** PROVIDED RECORDS **
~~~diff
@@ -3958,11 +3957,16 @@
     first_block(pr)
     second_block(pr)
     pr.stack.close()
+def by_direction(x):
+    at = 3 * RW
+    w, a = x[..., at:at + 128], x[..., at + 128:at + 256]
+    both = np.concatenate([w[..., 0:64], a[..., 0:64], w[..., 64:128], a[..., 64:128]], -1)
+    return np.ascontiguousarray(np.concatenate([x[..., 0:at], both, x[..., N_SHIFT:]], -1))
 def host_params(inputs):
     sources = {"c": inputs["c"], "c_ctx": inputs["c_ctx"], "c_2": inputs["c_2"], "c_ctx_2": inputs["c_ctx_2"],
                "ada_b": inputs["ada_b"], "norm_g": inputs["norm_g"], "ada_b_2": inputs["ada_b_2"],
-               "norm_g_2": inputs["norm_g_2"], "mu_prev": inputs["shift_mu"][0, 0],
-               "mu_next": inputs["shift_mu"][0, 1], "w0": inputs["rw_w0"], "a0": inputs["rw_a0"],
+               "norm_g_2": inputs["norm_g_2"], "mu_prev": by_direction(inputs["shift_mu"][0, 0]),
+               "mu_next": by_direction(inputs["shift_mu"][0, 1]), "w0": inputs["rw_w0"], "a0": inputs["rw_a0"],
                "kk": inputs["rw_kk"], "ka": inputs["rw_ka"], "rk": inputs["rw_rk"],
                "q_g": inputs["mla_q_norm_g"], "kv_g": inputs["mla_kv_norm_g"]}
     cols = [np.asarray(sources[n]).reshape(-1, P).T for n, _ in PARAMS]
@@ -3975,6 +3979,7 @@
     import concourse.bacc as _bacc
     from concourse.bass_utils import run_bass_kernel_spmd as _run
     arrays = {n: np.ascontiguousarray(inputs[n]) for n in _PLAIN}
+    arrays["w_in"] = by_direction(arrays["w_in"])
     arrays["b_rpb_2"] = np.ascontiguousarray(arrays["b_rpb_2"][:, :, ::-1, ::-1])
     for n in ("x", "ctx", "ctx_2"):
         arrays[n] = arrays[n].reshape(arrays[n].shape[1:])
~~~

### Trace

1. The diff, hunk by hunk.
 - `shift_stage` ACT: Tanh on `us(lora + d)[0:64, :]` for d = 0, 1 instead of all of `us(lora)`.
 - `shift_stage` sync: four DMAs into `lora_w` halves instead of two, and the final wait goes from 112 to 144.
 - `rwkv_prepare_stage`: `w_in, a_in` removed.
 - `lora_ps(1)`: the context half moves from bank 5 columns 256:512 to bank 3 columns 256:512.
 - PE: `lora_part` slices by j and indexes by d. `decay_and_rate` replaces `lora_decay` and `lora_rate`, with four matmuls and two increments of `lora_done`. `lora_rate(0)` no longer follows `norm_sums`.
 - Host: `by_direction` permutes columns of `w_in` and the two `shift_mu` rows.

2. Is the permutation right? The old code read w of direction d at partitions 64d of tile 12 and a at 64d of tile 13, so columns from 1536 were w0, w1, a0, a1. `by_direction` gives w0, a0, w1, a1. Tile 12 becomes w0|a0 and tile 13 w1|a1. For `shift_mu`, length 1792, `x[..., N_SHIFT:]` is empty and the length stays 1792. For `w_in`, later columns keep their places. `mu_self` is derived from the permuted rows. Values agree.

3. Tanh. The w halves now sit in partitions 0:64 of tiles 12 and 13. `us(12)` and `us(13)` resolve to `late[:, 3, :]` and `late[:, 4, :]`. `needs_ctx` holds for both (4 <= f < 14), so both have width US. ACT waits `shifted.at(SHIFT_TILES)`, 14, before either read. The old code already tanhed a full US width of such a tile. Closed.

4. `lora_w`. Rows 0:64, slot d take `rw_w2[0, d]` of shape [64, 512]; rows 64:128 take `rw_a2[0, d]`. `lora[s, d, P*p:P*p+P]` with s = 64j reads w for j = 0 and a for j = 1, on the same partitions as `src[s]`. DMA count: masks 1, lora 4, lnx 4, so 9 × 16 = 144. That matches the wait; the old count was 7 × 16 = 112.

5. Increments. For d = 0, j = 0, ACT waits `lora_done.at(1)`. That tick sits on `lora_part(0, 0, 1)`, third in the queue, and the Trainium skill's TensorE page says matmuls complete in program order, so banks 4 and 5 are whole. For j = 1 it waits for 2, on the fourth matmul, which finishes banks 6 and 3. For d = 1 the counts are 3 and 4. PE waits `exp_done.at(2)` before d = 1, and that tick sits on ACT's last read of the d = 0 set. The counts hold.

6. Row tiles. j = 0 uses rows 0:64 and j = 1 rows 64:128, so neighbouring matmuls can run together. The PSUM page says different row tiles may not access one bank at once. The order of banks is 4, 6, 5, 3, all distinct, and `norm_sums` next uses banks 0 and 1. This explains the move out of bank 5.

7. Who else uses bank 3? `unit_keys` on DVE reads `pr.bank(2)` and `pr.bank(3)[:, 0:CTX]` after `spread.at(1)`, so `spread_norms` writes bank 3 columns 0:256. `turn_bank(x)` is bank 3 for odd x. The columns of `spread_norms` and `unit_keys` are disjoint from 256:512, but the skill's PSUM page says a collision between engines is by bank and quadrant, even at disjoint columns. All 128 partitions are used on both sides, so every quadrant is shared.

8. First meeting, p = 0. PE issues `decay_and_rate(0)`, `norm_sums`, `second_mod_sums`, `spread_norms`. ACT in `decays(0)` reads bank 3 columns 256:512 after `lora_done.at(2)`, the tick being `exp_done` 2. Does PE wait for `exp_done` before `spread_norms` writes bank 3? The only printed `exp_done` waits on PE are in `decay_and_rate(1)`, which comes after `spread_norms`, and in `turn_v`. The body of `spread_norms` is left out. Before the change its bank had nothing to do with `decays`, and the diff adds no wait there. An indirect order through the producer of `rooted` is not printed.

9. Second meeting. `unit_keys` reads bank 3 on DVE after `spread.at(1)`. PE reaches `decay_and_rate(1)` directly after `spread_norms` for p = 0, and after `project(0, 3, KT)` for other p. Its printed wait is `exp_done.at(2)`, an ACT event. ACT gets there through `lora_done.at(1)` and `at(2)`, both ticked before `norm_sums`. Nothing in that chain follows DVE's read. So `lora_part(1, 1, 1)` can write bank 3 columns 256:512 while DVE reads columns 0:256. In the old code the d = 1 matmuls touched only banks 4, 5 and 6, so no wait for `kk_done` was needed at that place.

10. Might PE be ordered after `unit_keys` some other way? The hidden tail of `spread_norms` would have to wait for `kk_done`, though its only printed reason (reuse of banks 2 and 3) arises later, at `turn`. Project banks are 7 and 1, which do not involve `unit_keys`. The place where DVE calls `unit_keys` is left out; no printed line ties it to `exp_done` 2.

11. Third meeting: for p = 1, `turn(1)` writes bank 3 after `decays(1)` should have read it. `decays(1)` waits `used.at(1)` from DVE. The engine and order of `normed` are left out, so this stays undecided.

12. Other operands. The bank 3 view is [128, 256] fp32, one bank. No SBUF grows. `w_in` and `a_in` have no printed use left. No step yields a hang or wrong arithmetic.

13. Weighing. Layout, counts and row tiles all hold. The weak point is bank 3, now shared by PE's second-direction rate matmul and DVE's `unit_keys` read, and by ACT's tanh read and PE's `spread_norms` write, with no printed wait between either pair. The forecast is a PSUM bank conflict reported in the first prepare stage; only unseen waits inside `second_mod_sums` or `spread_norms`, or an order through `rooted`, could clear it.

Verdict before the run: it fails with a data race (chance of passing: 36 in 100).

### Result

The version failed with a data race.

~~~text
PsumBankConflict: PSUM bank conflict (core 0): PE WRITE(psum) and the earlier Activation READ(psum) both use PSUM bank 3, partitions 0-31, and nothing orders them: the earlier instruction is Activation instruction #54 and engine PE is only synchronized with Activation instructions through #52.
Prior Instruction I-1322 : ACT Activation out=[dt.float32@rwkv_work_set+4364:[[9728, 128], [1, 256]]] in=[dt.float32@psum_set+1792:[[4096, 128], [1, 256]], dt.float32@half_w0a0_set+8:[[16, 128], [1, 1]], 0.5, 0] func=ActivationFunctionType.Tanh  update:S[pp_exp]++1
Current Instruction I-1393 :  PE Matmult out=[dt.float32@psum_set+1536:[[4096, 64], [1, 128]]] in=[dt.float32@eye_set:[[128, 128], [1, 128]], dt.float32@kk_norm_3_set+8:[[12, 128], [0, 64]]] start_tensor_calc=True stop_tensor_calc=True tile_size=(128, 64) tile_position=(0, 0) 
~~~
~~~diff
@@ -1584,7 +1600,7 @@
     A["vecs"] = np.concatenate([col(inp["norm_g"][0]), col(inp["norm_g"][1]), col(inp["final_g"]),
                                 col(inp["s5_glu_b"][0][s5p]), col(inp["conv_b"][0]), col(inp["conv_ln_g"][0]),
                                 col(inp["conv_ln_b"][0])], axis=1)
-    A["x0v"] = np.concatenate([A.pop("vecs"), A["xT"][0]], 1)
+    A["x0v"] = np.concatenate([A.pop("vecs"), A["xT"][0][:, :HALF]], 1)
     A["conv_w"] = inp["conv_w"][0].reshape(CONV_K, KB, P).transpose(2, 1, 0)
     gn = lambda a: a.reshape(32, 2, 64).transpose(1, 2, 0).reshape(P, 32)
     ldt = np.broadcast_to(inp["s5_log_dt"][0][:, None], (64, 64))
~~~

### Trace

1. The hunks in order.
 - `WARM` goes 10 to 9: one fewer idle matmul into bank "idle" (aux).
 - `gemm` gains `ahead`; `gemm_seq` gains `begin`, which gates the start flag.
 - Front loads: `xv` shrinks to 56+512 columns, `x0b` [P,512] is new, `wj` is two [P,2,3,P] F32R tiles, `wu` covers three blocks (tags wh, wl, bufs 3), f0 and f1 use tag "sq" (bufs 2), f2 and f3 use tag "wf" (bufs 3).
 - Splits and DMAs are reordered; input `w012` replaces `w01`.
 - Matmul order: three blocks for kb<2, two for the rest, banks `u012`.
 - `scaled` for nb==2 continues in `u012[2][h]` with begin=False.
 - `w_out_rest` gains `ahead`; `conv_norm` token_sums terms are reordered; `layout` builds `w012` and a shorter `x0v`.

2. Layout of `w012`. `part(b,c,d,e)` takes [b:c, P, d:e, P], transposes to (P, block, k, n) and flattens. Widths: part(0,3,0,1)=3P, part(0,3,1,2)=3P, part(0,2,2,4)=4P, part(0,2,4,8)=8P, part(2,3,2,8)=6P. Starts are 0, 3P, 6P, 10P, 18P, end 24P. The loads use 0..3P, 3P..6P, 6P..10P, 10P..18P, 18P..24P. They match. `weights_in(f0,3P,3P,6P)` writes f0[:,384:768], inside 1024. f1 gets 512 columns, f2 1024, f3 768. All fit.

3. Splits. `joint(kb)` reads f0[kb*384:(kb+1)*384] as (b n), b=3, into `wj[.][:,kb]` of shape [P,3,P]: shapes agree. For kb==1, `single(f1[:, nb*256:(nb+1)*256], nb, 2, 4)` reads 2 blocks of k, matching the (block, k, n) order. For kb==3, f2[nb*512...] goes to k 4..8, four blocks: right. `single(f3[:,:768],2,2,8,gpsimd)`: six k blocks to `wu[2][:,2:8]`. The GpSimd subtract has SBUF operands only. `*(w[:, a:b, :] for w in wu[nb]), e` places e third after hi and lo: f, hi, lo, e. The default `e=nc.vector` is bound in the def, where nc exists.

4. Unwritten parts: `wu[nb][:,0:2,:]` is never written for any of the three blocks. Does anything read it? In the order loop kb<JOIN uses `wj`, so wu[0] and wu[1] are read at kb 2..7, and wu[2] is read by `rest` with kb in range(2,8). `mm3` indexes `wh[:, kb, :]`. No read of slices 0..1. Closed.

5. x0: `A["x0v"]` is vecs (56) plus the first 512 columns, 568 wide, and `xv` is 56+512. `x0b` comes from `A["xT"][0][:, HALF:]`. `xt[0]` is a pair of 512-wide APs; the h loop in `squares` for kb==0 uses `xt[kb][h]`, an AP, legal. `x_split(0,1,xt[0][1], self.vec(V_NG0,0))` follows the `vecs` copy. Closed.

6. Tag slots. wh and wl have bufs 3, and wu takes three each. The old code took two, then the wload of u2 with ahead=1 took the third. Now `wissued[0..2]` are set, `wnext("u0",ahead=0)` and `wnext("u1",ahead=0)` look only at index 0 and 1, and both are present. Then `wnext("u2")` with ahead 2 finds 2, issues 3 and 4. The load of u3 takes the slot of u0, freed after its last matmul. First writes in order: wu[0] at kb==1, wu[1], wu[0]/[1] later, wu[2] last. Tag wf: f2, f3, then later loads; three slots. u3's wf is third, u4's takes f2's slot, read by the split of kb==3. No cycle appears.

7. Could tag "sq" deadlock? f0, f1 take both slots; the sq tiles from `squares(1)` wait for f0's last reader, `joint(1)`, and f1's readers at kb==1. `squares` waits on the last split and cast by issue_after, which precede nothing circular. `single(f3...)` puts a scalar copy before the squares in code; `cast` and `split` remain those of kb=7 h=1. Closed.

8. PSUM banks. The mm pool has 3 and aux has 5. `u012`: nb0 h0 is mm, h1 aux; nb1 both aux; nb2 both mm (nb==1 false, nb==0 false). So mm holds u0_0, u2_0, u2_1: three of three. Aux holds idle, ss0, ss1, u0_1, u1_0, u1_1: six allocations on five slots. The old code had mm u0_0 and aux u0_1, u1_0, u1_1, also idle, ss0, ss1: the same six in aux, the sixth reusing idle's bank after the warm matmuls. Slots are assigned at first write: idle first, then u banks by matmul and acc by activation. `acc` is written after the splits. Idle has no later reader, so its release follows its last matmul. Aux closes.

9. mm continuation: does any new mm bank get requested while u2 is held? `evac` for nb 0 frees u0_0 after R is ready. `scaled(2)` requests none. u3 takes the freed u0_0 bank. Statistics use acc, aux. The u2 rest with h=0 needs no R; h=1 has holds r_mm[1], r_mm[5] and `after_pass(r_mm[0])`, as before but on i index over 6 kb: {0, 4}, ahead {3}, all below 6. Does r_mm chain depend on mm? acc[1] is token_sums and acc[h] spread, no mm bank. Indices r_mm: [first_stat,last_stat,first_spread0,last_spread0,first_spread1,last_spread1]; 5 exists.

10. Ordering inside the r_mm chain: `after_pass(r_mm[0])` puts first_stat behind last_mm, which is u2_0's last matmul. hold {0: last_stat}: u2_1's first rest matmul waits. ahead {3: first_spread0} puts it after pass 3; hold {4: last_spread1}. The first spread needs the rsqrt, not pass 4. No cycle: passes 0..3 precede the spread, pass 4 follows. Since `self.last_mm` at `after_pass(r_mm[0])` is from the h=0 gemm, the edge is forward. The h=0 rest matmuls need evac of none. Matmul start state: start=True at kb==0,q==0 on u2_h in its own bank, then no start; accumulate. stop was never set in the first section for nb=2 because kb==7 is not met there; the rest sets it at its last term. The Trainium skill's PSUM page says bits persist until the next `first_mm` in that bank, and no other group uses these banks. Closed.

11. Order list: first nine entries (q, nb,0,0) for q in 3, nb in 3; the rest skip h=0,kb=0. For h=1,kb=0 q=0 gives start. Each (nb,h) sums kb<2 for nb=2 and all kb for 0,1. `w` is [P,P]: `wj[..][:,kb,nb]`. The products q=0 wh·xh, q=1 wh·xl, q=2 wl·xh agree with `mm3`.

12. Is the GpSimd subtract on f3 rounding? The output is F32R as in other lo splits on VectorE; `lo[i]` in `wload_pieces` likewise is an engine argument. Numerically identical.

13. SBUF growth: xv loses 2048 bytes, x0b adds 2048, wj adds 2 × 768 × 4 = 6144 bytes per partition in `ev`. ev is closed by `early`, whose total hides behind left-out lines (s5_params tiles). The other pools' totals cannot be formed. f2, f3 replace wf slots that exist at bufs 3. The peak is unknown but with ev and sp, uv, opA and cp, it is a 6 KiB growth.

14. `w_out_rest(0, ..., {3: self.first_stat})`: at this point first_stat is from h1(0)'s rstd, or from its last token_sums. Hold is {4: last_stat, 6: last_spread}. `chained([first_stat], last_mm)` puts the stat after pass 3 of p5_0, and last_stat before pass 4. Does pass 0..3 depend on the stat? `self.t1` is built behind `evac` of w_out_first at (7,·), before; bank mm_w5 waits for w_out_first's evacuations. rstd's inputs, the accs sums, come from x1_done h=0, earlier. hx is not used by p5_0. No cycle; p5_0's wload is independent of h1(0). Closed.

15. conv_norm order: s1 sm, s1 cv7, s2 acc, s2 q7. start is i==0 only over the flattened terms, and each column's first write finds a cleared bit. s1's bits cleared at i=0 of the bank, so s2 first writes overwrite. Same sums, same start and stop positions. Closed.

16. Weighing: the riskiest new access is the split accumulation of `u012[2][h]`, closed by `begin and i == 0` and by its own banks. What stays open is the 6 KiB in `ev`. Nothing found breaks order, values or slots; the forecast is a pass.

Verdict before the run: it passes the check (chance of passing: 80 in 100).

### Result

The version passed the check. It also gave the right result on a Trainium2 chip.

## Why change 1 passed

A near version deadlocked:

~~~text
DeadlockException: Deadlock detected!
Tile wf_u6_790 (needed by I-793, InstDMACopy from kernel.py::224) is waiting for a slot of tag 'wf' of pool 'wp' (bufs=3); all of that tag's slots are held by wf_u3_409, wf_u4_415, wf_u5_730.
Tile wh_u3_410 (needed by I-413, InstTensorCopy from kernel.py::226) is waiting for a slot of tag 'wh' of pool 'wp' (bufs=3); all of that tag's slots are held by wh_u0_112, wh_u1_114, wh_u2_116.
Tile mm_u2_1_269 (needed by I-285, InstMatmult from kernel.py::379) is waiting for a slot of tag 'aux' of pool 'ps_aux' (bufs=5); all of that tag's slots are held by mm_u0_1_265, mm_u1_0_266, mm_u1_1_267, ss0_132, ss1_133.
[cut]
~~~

** EXERCISE OBJECTIVE **
Wherever the word "GpSimd" appears in the entries above, copy that whole line.

** RESPONSE AREA **
3. Splits. `joint(kb)` reads f0[kb*384:(kb+1)*384] as (b n), b=3, into `wj[.][:,kb]` of shape [P,3,P]: shapes agree. For kb==1, `single(f1[:, nb*256:(nb+1)*256], nb, 2, 4)` reads 2 blocks of k, matching the (block, k, n) order. For kb==3, f2[nb*512...] goes to k 4..8, four blocks: right. `single(f3[:,:768],2,2,8,gpsimd)`: six k blocks to `wu[2][:,2:8]`. The GpSimd subtract has SBUF operands only. `*(w[:, a:b, :] for w in wu[nb]), e` places e third after hi and lo: f, hi, lo, e. The default `e=nc.vector` is bound in the def, where nc exists.
12. Is the GpSimd subtract on f3 rounding? The output is F32R as in other lo splits on VectorE; `lo[i]` in `wload_pieces` likewise is an engine argument. Numerically identical.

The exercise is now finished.